* **Work task**
Pull each line containing "transposes" out of the data and copy it.

Collected data:
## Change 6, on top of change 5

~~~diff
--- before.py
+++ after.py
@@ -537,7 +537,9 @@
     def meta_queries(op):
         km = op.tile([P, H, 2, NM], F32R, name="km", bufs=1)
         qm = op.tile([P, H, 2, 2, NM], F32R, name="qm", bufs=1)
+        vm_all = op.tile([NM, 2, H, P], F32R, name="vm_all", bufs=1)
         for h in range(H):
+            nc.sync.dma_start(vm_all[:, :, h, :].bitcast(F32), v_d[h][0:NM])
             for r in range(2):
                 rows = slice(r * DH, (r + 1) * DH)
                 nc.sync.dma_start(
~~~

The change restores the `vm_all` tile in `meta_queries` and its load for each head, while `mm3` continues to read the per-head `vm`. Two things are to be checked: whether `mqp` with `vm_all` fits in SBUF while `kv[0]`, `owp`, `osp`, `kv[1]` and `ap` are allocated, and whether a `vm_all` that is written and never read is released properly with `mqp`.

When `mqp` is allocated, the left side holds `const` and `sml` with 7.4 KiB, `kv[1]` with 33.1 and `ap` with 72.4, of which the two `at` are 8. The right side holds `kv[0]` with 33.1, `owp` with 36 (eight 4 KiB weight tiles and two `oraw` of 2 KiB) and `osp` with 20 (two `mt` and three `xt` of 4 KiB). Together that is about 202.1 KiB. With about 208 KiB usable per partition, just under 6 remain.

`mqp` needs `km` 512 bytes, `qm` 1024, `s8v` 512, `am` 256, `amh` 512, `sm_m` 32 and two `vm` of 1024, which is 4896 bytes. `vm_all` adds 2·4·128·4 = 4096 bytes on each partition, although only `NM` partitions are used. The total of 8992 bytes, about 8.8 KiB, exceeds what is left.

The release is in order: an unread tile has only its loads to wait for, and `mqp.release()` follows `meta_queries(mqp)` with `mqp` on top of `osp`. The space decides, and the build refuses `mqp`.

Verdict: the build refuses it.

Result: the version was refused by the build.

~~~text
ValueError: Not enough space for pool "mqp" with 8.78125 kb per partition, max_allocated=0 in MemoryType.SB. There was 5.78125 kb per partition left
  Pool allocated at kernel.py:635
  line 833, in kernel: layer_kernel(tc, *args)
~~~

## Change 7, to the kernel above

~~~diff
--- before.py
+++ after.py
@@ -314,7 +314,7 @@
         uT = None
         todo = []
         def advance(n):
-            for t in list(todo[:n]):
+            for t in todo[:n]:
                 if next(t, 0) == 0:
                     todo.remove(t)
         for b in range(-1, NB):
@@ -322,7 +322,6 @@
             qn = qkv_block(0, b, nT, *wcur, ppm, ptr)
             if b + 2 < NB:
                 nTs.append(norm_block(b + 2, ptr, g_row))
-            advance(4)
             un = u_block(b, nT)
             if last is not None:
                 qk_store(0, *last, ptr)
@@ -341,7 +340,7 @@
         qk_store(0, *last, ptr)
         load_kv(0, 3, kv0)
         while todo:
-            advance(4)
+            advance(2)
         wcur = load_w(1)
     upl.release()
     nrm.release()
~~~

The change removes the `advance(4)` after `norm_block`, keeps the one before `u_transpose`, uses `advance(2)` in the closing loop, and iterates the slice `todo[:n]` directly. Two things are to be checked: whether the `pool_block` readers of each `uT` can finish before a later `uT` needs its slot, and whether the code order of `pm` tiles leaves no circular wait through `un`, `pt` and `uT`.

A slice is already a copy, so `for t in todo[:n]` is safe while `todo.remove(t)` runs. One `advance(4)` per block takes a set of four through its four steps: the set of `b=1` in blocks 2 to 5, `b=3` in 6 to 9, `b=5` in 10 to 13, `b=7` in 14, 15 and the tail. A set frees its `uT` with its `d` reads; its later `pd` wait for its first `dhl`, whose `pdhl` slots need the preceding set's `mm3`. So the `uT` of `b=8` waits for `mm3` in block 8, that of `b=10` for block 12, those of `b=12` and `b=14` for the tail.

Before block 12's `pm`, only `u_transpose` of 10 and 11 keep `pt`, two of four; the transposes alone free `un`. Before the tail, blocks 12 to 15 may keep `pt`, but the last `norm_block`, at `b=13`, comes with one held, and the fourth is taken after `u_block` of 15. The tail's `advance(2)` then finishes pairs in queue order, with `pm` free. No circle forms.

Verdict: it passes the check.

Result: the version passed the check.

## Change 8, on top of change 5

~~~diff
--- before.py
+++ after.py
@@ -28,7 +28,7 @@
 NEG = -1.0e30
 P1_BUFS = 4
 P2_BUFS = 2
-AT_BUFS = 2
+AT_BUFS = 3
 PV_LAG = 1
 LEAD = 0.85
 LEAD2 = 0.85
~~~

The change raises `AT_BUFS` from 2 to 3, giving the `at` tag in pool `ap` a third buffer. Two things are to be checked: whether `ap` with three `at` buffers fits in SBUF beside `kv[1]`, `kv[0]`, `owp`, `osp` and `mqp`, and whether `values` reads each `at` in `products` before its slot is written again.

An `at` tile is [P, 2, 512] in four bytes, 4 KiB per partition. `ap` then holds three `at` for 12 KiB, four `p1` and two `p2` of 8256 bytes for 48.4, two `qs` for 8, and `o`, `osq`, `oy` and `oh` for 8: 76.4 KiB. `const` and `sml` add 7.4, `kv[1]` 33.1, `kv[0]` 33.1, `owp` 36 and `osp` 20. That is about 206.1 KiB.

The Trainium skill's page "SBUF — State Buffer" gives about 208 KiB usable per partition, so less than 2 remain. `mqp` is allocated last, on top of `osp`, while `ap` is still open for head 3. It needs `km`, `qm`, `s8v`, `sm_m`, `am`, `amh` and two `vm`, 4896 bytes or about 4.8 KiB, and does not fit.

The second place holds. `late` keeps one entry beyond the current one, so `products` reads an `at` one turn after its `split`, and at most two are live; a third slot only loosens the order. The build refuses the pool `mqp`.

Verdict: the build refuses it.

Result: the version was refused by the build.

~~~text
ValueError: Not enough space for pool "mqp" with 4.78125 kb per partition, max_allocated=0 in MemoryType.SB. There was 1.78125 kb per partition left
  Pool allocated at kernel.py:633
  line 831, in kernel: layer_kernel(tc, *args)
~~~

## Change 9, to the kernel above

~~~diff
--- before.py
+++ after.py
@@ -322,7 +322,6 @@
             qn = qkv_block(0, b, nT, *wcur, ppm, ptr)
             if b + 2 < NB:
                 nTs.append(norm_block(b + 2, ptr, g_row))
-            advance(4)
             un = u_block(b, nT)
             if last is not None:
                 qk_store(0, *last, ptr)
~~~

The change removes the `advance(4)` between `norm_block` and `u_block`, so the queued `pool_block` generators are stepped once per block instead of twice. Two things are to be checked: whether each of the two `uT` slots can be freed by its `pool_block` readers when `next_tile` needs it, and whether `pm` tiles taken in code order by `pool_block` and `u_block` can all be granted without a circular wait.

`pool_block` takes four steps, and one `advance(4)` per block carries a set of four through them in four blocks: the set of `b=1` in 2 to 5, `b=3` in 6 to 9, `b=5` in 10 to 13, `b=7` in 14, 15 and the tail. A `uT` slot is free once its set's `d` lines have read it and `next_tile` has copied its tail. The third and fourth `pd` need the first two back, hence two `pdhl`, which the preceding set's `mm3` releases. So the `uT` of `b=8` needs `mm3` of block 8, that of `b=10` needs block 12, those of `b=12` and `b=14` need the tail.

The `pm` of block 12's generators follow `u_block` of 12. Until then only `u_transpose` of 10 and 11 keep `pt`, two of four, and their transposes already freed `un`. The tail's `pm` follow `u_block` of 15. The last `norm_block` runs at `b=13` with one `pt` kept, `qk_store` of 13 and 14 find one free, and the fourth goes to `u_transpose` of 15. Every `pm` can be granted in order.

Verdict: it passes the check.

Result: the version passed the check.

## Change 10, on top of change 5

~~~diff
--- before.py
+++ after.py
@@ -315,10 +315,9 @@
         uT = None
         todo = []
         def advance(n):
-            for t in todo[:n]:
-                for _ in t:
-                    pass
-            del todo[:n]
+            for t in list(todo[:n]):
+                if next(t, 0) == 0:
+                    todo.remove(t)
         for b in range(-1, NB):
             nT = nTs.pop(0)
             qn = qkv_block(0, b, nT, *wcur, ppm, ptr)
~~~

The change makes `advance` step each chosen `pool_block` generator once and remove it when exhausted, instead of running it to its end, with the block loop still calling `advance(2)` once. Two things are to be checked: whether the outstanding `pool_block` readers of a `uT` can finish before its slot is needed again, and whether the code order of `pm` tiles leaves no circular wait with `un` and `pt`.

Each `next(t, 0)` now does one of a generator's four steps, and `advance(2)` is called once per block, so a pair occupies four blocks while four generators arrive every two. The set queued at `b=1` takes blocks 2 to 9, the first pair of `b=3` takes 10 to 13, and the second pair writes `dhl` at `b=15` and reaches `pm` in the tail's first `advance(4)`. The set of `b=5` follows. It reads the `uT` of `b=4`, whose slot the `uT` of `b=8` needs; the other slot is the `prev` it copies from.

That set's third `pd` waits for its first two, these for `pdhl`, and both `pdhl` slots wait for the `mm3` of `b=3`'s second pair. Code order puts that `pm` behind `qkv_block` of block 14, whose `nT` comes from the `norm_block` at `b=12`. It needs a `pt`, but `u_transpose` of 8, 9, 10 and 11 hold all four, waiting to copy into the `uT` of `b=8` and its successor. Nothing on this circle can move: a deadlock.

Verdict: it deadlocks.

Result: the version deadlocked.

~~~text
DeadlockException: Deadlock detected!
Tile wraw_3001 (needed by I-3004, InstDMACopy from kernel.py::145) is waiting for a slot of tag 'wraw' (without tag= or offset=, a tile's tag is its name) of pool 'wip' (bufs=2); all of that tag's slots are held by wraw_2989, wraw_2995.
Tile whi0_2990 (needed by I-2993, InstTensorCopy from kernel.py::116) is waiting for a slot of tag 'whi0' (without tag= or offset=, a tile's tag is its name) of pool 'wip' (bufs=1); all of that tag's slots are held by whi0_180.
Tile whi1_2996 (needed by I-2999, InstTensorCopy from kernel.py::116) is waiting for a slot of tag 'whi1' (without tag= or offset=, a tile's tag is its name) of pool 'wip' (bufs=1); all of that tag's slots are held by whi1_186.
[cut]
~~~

* **Response for this exercise**
Before block 12's `pm`, only `u_transpose` of 10 and 11 keep `pt`, two of four; the transposes alone free `un`. Before the tail, blocks 12 to 15 may keep `pt`, but the last `norm_block`, at `b=13`, comes with one held, and the fourth is taken after `u_block` of 15. The tail's `advance(2)` then finishes pairs in queue order, with `pm` free. No circle forms.
The `pm` of block 12's generators follow `u_block` of 12. Until then only `u_transpose` of 10 and 11 keep `pt`, two of four, and their transposes already freed `un`. The tail's `pm` follow `u_block` of 15. The last `norm_block` runs at `b=13` with one `pt` kept, `qk_store` of 13 and 14 find one free, and the fourth goes to `u_transpose` of 15. Every `pm` can be granted in order.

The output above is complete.